TASK OBJECTIVE: Although the data below holds other lines too, output only those from the line with "of the mix." up to and including the line with "read. These close.", exactly as they appear.

INPUT DATA:
◇ ◇ ◇ ◇ ◇

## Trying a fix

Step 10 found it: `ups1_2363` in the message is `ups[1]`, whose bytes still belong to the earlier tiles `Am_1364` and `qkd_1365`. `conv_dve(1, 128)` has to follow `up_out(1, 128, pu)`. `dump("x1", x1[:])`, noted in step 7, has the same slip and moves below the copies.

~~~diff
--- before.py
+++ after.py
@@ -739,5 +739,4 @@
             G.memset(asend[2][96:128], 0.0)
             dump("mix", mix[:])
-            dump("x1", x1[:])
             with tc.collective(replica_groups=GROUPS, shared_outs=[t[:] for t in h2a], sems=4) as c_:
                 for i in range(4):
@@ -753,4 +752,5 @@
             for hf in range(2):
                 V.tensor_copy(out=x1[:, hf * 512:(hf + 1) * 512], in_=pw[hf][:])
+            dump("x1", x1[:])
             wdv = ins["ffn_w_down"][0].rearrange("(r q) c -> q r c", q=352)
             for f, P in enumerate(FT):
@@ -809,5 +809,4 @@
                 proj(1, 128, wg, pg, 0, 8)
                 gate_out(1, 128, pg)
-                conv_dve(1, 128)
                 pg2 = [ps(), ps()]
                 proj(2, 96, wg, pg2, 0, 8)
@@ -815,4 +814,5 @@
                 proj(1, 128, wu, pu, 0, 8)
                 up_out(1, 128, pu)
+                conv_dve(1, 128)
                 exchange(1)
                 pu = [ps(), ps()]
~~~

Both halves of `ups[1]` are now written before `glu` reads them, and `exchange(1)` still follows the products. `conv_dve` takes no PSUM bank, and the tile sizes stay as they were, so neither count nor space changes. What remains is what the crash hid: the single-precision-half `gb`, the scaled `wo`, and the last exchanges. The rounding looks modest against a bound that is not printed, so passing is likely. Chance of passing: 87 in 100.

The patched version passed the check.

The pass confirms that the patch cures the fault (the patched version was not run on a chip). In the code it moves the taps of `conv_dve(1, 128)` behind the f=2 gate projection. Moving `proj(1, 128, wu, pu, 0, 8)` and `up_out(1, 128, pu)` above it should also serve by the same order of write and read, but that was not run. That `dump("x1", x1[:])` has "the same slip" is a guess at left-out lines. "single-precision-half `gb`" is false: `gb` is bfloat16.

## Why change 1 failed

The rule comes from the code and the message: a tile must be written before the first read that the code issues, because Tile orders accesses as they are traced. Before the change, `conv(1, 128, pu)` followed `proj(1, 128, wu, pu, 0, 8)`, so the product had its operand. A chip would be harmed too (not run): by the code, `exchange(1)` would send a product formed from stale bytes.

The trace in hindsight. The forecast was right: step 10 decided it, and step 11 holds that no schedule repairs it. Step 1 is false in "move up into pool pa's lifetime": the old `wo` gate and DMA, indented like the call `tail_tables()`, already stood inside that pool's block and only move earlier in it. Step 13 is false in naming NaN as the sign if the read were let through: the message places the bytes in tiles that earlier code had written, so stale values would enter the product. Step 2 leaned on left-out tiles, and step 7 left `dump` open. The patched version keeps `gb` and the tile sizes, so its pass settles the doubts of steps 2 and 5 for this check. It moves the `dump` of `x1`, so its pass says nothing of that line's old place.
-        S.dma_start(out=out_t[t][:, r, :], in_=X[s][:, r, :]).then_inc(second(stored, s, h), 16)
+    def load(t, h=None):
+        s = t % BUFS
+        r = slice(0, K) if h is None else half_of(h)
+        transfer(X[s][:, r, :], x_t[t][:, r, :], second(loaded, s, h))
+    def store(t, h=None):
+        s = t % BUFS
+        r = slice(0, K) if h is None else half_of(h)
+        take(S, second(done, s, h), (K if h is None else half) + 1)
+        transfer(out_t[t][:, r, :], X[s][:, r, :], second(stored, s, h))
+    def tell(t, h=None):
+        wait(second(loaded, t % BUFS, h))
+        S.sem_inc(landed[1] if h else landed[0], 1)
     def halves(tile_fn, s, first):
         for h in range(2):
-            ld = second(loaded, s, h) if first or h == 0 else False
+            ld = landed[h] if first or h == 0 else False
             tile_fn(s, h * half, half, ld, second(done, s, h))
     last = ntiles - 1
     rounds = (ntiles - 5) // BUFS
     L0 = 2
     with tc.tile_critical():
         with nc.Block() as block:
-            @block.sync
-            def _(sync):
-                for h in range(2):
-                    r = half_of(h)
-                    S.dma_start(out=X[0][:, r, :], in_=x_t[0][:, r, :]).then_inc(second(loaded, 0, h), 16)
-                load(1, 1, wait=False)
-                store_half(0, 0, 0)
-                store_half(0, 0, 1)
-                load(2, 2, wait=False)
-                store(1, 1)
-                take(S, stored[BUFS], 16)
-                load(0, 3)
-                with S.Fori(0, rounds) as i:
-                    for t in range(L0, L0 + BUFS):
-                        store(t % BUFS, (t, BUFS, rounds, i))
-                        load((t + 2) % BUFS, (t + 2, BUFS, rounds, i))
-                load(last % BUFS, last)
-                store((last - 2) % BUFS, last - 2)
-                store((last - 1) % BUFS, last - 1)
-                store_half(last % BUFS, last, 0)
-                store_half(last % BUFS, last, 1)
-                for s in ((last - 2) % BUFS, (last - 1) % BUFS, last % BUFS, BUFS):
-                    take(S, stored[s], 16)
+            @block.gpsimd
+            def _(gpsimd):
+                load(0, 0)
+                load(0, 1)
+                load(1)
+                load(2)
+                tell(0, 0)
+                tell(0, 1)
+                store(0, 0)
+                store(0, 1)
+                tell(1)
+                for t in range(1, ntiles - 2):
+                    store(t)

◇ ◇ ◇ ◇ ◇

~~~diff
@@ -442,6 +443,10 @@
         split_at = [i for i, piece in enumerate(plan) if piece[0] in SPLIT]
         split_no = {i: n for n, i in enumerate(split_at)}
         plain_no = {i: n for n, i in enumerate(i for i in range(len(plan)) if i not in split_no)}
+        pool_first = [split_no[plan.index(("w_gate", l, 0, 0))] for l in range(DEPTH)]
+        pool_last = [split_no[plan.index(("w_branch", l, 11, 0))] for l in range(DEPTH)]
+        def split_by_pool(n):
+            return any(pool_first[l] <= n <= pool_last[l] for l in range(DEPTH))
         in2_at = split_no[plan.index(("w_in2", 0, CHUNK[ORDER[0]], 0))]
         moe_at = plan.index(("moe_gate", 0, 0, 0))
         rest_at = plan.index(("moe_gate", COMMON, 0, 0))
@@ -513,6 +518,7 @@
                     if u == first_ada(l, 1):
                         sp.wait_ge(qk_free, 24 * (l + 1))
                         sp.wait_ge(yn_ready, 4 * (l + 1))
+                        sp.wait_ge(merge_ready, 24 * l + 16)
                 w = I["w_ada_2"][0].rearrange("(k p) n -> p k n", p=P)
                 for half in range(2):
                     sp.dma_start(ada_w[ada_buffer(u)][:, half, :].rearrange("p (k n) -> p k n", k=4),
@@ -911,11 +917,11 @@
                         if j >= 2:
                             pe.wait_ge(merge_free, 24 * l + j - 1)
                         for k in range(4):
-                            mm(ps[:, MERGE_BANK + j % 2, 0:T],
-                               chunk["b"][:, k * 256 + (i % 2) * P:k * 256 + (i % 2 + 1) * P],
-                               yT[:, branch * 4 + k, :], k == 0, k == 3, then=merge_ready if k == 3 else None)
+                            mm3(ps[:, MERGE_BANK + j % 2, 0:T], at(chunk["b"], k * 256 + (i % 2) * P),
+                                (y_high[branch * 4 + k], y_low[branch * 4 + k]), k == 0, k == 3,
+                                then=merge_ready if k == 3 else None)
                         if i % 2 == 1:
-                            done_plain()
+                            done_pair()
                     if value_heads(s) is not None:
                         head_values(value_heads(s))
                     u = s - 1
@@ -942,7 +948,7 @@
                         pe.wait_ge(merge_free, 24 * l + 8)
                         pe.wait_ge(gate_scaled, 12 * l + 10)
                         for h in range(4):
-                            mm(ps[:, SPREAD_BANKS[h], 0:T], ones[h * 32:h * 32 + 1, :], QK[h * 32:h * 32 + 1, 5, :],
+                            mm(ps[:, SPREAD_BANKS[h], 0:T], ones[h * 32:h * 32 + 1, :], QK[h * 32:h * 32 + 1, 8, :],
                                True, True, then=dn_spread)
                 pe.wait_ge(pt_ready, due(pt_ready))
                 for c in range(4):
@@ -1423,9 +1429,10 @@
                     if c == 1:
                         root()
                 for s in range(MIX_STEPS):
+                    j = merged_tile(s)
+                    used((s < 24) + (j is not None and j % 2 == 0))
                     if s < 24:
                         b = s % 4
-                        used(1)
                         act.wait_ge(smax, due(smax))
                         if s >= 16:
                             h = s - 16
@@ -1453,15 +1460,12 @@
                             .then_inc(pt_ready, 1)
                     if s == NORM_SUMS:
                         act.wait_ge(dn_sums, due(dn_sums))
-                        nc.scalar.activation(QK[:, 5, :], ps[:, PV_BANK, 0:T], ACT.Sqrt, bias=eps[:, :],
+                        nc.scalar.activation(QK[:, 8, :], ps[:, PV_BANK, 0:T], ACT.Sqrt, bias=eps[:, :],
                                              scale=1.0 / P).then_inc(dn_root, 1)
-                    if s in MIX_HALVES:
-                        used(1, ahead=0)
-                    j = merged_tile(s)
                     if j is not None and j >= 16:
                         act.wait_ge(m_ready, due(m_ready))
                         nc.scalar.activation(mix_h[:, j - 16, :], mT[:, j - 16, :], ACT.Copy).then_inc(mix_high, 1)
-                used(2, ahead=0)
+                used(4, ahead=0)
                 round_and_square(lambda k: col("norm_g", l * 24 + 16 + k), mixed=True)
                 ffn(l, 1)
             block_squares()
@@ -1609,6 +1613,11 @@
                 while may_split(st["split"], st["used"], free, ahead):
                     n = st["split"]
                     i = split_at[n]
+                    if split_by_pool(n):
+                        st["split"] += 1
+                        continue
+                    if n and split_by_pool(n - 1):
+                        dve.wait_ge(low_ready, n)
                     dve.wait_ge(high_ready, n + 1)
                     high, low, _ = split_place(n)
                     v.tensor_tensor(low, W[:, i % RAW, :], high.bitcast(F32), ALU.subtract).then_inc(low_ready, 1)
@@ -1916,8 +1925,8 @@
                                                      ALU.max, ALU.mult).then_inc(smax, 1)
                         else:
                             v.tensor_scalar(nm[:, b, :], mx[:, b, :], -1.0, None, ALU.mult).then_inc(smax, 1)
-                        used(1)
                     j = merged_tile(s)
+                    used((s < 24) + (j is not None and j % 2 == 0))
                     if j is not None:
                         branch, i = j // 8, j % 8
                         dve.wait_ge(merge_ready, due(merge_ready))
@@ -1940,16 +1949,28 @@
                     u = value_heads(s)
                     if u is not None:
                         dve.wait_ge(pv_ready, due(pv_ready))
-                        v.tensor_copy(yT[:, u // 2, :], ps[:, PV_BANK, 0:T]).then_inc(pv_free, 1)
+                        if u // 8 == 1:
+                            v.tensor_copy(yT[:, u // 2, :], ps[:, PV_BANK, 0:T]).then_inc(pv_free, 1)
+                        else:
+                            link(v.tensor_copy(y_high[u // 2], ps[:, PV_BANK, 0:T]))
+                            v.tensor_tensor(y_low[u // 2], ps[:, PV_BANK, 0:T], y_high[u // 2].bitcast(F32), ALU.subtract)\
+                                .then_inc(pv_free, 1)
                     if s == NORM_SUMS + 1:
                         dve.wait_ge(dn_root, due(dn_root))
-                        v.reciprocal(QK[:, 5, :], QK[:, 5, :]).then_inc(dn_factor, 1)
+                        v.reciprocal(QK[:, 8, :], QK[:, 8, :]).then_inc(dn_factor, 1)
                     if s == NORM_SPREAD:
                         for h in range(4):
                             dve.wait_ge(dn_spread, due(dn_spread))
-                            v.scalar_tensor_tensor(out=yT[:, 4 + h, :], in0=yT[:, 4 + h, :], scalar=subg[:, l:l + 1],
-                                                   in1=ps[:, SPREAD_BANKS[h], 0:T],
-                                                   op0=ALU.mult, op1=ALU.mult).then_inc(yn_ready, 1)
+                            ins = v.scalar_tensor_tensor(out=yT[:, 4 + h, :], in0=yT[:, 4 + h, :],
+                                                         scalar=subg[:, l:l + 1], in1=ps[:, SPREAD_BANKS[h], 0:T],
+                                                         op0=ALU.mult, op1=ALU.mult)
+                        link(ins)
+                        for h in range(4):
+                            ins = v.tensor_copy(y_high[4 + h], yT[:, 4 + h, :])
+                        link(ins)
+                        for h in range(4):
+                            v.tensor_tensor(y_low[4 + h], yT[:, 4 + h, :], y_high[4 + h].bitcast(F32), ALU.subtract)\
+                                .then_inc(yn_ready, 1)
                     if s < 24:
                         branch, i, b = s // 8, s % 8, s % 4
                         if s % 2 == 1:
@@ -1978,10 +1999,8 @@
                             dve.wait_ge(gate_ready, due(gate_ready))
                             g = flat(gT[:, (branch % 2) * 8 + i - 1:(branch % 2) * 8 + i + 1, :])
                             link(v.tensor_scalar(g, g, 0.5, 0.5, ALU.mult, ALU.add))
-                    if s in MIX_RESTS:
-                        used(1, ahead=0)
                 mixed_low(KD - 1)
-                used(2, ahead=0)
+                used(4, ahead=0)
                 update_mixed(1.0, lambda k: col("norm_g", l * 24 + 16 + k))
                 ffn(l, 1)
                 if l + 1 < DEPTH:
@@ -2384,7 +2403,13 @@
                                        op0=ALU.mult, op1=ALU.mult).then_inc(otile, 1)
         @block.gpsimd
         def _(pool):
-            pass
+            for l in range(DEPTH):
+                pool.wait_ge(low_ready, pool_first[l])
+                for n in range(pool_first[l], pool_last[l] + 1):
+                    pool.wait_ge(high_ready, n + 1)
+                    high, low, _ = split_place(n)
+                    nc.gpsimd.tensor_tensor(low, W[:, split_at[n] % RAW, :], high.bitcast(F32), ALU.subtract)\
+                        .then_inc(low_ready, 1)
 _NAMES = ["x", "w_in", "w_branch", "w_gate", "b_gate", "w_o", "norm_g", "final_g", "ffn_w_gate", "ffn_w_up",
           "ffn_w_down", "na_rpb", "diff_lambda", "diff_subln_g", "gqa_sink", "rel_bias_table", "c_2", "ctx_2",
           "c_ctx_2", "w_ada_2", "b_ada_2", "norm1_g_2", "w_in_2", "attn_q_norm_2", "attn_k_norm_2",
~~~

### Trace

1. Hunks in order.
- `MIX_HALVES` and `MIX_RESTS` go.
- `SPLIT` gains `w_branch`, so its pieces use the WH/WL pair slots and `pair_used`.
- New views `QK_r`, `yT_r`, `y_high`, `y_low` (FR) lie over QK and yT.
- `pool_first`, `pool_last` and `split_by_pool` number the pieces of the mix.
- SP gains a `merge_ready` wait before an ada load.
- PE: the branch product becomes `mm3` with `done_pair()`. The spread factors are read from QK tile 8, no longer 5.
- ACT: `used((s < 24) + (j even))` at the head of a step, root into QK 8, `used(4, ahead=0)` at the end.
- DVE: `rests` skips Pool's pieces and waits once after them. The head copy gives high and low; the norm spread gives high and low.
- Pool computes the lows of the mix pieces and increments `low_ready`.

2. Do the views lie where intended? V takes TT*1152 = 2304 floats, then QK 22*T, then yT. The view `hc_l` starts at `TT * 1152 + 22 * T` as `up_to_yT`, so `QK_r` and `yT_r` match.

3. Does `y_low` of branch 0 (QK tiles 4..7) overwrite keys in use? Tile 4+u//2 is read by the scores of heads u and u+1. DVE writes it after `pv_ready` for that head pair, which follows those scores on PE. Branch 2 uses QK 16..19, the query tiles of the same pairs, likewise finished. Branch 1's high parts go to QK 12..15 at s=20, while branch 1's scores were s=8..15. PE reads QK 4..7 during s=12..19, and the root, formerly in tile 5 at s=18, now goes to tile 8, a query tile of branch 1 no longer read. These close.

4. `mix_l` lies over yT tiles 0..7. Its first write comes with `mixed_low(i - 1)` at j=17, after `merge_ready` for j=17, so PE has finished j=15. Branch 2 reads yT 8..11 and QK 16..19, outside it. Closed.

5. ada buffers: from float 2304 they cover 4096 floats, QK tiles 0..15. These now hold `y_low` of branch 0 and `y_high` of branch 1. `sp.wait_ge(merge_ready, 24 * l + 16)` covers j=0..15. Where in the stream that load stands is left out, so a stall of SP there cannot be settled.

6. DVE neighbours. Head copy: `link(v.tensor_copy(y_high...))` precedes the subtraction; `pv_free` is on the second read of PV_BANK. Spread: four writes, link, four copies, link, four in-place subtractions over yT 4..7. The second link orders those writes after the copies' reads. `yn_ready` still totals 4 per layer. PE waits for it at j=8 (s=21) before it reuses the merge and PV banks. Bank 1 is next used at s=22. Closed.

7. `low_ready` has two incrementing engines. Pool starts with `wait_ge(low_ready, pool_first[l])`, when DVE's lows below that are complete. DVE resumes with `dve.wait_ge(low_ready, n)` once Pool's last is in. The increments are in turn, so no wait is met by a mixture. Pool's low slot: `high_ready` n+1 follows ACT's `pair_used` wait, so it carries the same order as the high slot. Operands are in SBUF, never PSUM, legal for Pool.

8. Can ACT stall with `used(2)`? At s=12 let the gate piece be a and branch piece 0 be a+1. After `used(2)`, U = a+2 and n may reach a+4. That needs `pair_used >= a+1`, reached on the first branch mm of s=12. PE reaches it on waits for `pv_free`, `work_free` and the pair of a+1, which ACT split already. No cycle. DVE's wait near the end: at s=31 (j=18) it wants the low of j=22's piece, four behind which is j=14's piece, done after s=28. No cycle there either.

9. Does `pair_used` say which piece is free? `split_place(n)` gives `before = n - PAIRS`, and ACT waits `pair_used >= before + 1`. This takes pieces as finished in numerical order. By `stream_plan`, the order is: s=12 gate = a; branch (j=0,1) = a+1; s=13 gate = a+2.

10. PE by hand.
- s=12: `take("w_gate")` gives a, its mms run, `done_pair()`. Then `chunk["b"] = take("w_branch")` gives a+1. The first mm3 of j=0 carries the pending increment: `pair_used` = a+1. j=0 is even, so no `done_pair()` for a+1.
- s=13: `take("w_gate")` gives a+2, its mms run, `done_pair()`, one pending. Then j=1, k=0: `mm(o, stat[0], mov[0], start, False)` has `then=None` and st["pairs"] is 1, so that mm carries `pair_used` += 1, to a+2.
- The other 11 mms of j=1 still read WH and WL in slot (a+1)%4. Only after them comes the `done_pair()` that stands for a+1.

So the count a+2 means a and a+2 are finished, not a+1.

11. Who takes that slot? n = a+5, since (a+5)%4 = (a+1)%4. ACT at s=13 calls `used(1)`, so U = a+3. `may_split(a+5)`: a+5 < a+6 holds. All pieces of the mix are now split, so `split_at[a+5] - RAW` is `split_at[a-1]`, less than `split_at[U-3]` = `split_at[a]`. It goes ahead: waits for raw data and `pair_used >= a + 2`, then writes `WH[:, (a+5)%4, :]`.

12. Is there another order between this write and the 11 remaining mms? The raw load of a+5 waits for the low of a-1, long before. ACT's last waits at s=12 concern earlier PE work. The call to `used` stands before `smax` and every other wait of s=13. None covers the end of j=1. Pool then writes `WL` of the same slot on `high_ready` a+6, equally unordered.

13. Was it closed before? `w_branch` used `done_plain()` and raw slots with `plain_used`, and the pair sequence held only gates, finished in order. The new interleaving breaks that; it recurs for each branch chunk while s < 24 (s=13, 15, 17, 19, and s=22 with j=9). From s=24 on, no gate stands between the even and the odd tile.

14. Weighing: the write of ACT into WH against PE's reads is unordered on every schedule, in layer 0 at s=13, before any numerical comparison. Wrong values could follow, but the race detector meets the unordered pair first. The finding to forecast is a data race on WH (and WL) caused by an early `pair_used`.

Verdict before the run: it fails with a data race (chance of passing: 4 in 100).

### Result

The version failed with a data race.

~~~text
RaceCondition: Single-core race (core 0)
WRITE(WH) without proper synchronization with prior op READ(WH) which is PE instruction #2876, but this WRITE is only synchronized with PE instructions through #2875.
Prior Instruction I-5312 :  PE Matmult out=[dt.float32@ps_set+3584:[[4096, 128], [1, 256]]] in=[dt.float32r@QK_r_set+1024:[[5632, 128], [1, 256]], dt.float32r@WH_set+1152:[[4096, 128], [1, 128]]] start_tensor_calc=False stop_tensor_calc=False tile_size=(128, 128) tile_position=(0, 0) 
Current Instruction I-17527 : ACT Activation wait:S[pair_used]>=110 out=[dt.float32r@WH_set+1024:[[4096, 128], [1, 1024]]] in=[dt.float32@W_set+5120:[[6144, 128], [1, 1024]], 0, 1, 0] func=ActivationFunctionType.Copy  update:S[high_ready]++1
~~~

◇ ◇ ◇ ◇ ◇

COMPLETED EXERCISE:
- `pool_first`, `pool_last` and `split_by_pool` number the pieces of the mix.
- SP gains a `merge_ready` wait before an ada load.
- PE: the branch product becomes `mm3` with `done_pair()`. The spread factors are read from QK tile 8, no longer 5.
- ACT: `used((s < 24) + (j even))` at the head of a step, root into QK 8, `used(4, ahead=0)` at the end.
- DVE: `rests` skips Pool's pieces and waits once after them. The head copy gives high and low; the norm spread gives high and low.
- Pool computes the lows of the mix pieces and increments `low_ready`.

2. Do the views lie where intended? V takes TT*1152 = 2304 floats, then QK 22*T, then yT. The view `hc_l` starts at `TT * 1152 + 22 * T` as `up_to_yT`, so `QK_r` and `yT_r` match.

3. Does `y_low` of branch 0 (QK tiles 4..7) overwrite keys in use? Tile 4+u//2 is read by the scores of heads u and u+1. DVE writes it after `pv_ready` for that head pair, which follows those scores on PE. Branch 2 uses QK 16..19, the query tiles of the same pairs, likewise finished. Branch 1's high parts go to QK 12..15 at s=20, while branch 1's scores were s=8..15. PE reads QK 4..7 during s=12..19, and the root, formerly in tile 5 at s=18, now goes to tile 8, a query tile of branch 1 no longer read. These close.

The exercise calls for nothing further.